■ **TASK DIRECTIONS**: Among the lines of the records below, copy those that hold the word "rows".

■ **MATERIAL TO PROCESS**:
=== Section Start ===

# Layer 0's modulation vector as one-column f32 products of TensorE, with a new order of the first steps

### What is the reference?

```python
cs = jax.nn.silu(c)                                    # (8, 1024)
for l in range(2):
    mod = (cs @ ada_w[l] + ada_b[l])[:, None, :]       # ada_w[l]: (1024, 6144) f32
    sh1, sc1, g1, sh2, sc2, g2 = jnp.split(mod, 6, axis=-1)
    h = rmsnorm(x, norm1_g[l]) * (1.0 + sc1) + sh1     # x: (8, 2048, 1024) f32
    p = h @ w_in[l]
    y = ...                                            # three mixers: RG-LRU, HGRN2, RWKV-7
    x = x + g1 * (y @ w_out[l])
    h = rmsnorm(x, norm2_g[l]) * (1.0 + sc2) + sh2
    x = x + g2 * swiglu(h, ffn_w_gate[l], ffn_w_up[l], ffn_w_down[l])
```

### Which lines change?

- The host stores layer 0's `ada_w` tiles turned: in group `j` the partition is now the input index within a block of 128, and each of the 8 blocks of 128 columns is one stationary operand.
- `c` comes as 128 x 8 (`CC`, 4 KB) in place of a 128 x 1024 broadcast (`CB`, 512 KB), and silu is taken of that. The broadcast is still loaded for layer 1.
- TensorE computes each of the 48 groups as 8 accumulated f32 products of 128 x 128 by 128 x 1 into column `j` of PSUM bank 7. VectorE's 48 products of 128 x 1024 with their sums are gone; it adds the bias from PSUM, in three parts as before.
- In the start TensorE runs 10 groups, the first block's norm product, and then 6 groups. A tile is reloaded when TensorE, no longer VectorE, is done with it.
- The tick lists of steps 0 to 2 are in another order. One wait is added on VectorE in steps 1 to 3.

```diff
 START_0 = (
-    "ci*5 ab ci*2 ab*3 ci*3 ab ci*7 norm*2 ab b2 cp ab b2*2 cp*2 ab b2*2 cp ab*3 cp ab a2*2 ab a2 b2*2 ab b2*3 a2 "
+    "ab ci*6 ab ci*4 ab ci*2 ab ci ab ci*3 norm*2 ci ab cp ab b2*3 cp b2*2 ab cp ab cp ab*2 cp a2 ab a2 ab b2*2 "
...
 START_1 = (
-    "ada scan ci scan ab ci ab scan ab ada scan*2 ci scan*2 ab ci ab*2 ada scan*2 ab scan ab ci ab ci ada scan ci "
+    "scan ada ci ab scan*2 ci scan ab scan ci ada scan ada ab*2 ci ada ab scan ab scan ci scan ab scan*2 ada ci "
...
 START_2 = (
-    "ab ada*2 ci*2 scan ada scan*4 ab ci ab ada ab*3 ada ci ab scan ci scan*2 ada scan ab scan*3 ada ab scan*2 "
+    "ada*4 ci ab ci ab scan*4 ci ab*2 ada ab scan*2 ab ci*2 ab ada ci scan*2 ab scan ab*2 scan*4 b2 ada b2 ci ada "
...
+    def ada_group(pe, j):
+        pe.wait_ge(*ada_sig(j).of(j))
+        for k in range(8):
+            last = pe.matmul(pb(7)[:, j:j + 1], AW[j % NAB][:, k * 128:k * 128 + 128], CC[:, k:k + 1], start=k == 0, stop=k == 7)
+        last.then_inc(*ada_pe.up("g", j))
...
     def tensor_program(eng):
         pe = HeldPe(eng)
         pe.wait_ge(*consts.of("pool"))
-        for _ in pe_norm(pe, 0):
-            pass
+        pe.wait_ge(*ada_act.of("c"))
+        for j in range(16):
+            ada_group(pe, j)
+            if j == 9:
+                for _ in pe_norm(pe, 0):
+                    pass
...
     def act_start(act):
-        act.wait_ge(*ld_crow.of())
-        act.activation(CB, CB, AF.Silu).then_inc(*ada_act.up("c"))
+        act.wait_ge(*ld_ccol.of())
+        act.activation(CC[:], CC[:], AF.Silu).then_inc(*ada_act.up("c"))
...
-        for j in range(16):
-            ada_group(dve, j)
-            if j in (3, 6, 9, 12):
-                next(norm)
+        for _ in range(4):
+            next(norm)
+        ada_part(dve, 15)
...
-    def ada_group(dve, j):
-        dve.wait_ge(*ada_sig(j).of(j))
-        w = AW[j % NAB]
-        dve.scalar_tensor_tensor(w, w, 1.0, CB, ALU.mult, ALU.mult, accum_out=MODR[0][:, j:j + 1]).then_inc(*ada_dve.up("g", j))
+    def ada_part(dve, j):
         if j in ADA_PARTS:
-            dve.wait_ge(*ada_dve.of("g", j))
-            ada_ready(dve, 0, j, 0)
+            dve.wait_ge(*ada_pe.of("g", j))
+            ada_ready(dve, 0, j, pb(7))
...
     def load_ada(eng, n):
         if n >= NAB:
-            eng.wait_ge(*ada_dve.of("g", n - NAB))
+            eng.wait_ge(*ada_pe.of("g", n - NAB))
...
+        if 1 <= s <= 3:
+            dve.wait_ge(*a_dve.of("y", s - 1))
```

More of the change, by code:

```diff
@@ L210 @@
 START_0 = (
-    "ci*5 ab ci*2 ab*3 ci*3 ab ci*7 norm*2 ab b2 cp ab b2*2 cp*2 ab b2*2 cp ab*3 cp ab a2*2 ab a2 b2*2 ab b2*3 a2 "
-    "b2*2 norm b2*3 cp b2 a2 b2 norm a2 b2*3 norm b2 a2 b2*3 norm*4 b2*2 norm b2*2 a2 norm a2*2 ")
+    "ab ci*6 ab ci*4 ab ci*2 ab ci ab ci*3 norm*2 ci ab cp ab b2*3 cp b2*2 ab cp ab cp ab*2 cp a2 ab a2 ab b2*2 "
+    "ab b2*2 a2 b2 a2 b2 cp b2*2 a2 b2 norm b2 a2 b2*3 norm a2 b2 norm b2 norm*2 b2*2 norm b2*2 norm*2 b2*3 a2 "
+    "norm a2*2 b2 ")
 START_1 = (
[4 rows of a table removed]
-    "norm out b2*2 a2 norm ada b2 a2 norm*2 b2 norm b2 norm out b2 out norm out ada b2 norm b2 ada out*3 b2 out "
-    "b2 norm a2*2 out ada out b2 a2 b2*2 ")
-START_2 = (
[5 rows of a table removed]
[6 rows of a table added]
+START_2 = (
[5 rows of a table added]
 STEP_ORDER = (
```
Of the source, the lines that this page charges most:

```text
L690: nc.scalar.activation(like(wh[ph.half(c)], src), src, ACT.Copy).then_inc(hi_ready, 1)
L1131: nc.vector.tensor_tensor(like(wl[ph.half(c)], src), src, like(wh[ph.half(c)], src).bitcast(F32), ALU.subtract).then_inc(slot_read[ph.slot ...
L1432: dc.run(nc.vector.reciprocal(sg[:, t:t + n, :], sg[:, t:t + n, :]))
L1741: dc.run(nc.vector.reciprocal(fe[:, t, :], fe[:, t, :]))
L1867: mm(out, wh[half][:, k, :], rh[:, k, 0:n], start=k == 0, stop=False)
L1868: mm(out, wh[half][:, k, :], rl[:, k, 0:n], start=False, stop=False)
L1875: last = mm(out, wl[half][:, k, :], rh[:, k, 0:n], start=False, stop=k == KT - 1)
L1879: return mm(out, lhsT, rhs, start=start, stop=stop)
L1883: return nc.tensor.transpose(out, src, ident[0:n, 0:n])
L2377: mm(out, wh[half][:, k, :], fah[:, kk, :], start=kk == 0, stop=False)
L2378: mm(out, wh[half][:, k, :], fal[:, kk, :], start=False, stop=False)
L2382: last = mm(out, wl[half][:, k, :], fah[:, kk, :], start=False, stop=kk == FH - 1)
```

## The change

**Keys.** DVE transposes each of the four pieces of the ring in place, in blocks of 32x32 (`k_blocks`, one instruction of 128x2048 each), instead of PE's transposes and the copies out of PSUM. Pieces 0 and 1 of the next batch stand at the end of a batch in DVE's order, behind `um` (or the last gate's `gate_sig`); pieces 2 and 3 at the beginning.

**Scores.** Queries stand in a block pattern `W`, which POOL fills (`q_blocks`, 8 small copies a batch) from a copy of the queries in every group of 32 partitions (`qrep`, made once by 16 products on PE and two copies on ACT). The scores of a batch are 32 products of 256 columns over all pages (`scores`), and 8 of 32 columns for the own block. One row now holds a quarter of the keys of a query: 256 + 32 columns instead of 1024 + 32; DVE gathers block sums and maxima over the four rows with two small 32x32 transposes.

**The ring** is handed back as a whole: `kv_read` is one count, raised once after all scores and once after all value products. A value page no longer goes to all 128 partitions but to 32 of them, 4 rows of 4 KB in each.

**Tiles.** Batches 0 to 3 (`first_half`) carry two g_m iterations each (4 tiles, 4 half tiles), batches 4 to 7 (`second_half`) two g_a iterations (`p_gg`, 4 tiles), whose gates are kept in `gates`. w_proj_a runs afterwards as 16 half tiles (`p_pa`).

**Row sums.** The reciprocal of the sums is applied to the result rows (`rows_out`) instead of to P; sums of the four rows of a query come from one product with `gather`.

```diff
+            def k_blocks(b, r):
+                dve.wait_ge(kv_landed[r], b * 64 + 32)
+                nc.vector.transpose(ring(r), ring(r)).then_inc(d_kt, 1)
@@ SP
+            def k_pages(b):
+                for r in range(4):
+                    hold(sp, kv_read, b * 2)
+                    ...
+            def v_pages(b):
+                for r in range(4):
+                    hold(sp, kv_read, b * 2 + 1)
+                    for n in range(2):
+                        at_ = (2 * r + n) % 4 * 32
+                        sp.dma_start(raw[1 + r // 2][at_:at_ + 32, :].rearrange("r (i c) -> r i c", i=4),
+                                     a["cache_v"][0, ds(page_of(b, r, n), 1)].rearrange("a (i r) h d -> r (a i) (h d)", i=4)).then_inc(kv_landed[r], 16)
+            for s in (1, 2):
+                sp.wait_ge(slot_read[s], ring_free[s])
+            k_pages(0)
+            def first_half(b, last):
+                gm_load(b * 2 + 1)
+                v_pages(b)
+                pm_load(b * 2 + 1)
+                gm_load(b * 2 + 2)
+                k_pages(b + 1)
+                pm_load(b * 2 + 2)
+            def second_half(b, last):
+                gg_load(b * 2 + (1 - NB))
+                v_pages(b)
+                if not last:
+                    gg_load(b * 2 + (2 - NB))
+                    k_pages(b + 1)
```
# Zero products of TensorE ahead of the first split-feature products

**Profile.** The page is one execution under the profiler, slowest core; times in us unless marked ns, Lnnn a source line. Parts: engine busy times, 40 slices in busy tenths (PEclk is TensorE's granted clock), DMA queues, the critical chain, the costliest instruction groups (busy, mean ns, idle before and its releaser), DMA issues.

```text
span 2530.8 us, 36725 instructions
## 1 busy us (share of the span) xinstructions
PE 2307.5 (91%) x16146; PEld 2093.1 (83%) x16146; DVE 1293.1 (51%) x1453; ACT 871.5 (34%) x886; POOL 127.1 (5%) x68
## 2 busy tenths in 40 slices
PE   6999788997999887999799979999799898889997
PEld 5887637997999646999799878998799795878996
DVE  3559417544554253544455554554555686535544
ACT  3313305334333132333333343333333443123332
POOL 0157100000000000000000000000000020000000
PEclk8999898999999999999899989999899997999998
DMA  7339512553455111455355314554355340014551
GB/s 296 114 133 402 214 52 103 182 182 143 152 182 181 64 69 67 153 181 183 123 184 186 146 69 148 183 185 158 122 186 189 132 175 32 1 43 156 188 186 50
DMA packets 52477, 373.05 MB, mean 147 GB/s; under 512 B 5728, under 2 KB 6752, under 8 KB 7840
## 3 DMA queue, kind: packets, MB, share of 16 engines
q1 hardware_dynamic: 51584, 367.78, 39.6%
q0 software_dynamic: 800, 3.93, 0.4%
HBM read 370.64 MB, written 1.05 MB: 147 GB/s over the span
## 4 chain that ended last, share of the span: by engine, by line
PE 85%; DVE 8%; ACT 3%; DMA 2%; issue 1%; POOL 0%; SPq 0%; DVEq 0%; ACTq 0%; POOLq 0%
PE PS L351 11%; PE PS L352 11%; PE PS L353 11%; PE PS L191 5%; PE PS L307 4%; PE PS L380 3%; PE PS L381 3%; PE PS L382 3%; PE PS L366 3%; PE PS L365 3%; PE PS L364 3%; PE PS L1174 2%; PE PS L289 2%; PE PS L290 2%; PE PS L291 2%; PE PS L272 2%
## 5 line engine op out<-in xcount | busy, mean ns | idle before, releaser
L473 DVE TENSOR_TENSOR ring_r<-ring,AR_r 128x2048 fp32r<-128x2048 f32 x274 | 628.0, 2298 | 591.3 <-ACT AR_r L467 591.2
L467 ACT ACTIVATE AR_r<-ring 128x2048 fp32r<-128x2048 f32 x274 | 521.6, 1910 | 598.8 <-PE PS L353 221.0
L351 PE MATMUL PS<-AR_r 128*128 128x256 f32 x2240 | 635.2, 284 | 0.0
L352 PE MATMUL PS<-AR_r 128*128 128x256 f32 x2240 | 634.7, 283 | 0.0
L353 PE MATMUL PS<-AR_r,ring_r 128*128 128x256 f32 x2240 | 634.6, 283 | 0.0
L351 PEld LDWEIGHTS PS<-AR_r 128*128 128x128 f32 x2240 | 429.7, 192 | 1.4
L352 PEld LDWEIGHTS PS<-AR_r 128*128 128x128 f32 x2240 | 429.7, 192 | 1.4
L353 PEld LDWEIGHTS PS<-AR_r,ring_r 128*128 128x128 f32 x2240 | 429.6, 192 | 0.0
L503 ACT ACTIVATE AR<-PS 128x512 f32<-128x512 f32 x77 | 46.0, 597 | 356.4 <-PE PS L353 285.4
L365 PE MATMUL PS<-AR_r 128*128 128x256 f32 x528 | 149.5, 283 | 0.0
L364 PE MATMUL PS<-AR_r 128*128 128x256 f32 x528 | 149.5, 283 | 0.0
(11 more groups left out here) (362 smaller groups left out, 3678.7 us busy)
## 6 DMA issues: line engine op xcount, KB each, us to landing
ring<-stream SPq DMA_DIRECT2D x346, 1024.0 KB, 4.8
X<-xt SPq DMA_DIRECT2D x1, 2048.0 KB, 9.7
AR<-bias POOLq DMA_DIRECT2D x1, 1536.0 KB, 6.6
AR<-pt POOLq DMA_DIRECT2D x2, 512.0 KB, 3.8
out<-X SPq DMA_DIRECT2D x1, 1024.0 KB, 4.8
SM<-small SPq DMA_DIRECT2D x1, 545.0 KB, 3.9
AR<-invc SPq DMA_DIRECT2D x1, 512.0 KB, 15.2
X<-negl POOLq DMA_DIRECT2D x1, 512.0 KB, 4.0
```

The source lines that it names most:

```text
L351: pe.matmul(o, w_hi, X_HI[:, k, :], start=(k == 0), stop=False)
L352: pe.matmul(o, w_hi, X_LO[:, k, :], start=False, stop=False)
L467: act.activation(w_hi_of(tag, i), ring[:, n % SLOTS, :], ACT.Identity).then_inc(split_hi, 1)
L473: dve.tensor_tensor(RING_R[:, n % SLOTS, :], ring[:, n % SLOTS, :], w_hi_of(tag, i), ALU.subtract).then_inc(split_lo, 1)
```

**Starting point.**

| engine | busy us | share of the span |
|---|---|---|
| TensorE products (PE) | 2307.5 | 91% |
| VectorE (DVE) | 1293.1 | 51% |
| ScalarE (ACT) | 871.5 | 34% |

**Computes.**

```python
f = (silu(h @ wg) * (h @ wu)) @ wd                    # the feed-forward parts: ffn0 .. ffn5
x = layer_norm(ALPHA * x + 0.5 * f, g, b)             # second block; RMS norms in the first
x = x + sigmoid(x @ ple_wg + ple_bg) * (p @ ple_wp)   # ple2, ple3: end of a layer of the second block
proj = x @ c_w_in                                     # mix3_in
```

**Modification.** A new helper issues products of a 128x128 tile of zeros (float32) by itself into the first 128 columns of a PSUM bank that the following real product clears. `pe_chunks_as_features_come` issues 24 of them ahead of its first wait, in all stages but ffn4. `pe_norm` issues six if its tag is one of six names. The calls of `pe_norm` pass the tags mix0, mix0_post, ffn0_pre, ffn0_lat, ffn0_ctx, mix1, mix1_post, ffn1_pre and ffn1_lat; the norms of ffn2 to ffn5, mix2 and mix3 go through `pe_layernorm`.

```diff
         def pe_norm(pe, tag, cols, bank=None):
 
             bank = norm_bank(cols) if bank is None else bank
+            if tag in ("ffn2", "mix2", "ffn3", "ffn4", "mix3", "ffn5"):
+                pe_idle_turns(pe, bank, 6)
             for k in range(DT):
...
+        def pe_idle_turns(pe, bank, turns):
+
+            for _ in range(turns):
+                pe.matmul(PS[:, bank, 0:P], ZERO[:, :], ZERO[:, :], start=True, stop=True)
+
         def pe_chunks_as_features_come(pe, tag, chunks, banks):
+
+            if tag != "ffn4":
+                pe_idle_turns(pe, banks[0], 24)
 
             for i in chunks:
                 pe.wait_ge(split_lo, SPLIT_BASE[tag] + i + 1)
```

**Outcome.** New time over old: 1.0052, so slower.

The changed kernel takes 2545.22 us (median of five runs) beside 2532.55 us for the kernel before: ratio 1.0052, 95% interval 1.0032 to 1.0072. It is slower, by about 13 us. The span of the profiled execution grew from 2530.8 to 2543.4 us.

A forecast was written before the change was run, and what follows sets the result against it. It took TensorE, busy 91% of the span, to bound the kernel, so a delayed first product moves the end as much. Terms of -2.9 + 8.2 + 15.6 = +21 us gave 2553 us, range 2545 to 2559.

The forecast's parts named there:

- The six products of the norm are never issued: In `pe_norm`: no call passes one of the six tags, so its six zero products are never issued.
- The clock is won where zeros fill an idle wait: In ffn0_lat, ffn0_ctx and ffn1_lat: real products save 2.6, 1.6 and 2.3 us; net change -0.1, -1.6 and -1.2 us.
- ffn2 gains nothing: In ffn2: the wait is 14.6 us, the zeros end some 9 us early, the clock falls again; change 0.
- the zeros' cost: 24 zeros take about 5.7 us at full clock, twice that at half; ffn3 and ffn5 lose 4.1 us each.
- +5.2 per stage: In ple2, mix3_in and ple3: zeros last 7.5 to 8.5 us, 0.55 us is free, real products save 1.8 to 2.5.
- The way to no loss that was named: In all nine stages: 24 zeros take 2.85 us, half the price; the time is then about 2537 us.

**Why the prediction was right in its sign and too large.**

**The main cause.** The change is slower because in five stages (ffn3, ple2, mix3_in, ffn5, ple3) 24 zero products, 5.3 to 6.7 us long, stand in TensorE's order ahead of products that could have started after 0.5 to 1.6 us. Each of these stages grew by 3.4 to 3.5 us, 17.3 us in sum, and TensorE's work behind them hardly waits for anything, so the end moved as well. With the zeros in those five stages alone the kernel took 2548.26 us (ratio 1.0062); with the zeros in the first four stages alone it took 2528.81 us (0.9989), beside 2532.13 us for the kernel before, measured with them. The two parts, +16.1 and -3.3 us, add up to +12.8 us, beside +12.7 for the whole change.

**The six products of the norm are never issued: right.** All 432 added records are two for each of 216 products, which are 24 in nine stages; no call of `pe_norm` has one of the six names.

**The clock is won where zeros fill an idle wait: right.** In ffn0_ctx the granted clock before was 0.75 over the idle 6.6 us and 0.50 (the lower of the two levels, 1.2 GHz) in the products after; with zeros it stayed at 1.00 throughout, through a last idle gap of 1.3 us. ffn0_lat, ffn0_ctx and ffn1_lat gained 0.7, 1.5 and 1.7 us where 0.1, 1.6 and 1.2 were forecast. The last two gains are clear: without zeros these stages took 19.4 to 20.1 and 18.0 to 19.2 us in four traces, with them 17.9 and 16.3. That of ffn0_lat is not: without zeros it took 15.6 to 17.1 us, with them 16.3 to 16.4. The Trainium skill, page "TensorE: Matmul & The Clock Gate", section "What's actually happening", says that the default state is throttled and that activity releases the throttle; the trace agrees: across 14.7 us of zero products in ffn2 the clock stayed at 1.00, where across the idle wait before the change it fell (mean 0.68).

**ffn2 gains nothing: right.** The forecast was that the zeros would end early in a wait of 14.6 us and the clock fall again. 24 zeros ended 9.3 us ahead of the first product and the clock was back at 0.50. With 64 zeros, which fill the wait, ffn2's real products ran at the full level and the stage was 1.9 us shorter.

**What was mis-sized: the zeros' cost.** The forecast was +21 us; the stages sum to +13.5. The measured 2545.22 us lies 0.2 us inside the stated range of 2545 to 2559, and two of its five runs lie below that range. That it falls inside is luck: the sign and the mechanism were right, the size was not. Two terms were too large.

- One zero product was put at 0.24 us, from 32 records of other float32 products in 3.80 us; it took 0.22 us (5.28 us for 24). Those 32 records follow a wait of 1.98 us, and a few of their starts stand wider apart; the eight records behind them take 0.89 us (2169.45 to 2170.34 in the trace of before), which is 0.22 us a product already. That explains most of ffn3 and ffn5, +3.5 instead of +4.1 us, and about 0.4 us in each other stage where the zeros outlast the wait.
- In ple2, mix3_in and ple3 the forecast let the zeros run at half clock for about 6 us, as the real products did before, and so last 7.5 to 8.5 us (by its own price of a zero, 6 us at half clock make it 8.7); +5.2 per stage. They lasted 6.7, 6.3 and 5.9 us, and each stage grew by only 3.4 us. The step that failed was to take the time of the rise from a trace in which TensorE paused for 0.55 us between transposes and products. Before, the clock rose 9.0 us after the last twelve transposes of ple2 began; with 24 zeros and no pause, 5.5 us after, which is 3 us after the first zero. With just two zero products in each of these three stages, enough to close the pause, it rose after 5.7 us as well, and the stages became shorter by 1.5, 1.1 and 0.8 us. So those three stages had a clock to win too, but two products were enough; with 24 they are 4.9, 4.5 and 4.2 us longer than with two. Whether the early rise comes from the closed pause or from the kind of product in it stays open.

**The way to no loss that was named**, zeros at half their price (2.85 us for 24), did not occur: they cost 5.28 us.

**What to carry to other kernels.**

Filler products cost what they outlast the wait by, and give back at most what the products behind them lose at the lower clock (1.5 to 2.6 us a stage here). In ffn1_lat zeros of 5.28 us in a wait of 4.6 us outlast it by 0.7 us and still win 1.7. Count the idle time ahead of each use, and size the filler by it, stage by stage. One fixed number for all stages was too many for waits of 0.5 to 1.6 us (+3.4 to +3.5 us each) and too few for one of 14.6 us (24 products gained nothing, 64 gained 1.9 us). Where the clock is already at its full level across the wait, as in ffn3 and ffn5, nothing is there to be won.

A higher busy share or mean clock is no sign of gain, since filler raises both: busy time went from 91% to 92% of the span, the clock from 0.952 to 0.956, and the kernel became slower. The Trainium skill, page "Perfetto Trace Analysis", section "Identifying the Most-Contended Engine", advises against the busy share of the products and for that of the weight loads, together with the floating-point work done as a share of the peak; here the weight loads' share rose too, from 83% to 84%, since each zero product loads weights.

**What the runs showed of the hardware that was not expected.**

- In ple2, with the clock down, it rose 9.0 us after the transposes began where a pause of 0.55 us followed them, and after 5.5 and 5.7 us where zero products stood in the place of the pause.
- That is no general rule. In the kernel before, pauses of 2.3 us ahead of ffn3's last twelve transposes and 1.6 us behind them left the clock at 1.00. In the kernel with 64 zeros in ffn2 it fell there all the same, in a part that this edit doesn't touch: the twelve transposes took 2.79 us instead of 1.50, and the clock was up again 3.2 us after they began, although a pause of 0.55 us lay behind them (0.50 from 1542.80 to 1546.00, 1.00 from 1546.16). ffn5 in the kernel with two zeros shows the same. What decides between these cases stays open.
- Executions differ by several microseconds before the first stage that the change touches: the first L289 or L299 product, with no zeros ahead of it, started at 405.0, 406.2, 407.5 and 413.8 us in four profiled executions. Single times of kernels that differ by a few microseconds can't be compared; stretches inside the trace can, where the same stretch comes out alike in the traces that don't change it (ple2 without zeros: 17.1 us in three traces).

=== Section End ===

■ **WORKED SOLUTION**:
[4 rows of a table removed]
[5 rows of a table removed]
[6 rows of a table added]
[5 rows of a table added]
**Scores.** Queries stand in a block pattern `W`, which POOL fills (`q_blocks`, 8 small copies a batch) from a copy of the queries in every group of 32 partitions (`qrep`, made once by 16 products on PE and two copies on ACT). The scores of a batch are 32 products of 256 columns over all pages (`scores`), and 8 of 32 columns for the own block. One row now holds a quarter of the keys of a query: 256 + 32 columns instead of 1024 + 32; DVE gathers block sums and maxima over the four rows with two small 32x32 transposes.
**The ring** is handed back as a whole: `kv_read` is one count, raised once after all scores and once after all value products. A value page no longer goes to all 128 partitions but to 32 of them, 4 rows of 4 KB in each.
**Row sums.** The reciprocal of the sums is applied to the result rows (`rows_out`) instead of to P; sums of the four rows of a query come from one product with `gather`.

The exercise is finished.